(Data excerpts)
====

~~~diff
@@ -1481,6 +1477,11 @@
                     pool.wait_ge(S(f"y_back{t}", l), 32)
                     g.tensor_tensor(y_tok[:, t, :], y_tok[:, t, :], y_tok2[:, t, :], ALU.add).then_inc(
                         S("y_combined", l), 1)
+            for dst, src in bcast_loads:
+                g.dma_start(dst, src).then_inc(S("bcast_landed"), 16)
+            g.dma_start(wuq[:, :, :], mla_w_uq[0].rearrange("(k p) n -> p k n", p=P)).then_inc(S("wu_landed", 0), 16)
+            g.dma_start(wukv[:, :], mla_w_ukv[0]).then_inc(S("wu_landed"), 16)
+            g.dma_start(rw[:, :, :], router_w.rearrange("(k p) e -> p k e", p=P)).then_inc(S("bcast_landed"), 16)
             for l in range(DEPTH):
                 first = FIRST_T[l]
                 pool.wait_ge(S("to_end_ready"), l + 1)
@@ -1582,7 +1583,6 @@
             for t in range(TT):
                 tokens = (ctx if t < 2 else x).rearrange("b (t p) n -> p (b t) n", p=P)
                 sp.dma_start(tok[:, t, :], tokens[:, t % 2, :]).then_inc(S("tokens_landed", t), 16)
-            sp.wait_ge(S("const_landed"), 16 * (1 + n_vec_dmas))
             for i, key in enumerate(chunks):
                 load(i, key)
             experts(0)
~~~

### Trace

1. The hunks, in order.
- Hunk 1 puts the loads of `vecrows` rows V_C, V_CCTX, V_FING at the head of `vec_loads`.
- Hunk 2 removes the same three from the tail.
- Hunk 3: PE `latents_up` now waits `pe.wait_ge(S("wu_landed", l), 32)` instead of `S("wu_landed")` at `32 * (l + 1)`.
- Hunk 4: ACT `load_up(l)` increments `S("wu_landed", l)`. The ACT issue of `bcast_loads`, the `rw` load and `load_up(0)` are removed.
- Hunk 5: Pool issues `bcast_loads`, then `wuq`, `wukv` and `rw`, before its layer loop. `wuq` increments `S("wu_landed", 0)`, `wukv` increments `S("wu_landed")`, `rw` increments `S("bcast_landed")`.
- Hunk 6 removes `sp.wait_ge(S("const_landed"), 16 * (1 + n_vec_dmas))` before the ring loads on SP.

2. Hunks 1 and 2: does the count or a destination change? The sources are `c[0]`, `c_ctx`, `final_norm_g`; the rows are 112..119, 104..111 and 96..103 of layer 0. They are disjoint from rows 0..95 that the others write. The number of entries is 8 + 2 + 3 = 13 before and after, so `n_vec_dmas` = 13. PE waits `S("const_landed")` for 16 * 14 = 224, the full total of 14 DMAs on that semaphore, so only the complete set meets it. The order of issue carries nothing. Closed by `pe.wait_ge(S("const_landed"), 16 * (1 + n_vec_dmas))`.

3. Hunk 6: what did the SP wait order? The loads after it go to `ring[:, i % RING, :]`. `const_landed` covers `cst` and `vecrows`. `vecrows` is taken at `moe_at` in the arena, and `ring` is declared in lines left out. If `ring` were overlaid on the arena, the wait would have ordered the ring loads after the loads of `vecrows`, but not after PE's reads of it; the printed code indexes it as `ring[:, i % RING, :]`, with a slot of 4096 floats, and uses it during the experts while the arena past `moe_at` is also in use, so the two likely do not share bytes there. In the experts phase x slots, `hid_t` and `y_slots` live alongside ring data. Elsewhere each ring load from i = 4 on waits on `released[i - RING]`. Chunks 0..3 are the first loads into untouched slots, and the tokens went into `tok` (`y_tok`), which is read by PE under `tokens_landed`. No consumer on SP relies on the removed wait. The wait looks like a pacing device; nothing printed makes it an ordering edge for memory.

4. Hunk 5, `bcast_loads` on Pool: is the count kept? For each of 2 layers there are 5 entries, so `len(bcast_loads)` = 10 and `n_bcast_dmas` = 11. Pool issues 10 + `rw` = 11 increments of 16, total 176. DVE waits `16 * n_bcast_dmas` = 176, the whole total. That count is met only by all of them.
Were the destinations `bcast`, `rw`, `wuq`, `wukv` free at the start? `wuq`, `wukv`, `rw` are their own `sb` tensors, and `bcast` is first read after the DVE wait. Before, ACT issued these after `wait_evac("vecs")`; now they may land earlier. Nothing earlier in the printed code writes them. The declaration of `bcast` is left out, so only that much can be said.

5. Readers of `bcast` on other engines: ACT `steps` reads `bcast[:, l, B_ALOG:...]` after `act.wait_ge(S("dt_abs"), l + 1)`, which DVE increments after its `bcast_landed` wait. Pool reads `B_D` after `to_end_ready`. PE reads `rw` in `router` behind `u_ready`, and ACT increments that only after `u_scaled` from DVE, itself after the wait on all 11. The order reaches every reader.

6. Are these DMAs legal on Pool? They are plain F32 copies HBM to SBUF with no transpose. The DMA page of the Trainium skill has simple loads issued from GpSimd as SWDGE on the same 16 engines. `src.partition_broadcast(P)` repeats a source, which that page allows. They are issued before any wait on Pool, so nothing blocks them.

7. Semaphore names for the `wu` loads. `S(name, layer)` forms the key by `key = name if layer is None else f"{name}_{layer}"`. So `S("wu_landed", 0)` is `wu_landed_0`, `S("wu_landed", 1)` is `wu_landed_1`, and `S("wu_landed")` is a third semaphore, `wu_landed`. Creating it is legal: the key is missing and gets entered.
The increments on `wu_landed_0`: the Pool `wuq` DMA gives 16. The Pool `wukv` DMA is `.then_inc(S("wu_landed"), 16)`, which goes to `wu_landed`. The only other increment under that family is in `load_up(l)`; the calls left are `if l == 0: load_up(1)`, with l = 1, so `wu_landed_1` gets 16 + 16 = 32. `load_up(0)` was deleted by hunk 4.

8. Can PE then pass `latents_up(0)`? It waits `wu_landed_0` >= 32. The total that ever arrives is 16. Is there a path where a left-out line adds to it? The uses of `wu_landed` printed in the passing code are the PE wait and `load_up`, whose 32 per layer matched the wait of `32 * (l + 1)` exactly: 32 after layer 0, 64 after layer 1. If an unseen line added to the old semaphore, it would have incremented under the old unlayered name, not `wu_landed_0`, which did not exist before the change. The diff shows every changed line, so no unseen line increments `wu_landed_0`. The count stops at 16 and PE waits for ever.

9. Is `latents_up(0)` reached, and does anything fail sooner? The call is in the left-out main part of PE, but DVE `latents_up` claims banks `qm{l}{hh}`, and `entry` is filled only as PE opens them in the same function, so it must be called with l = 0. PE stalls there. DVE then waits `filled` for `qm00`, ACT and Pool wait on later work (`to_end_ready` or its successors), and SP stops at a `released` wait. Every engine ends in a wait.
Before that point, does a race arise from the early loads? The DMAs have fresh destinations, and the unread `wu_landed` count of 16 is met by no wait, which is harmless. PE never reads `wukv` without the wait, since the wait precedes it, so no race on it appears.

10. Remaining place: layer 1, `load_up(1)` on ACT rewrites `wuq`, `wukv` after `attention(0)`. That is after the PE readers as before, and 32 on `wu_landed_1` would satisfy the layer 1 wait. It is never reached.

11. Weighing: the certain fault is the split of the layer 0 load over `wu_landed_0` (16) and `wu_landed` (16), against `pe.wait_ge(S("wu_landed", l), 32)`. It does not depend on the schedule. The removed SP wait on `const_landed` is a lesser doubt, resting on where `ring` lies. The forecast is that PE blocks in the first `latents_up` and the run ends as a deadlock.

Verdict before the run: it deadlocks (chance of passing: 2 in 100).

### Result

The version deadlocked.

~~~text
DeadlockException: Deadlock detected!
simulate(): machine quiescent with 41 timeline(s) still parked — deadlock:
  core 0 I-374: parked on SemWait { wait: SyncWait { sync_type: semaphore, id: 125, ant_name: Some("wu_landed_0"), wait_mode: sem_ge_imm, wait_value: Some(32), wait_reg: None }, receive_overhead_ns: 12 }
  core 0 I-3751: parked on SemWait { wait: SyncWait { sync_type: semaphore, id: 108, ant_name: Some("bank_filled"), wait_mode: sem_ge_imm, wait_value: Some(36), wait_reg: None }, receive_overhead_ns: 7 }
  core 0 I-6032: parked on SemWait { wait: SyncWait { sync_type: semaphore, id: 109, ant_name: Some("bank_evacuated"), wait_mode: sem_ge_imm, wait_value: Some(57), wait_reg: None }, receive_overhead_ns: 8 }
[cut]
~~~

====

• Problem description
The number alone is the answer: work out how many lines in the data contain "removed".

• Solution
3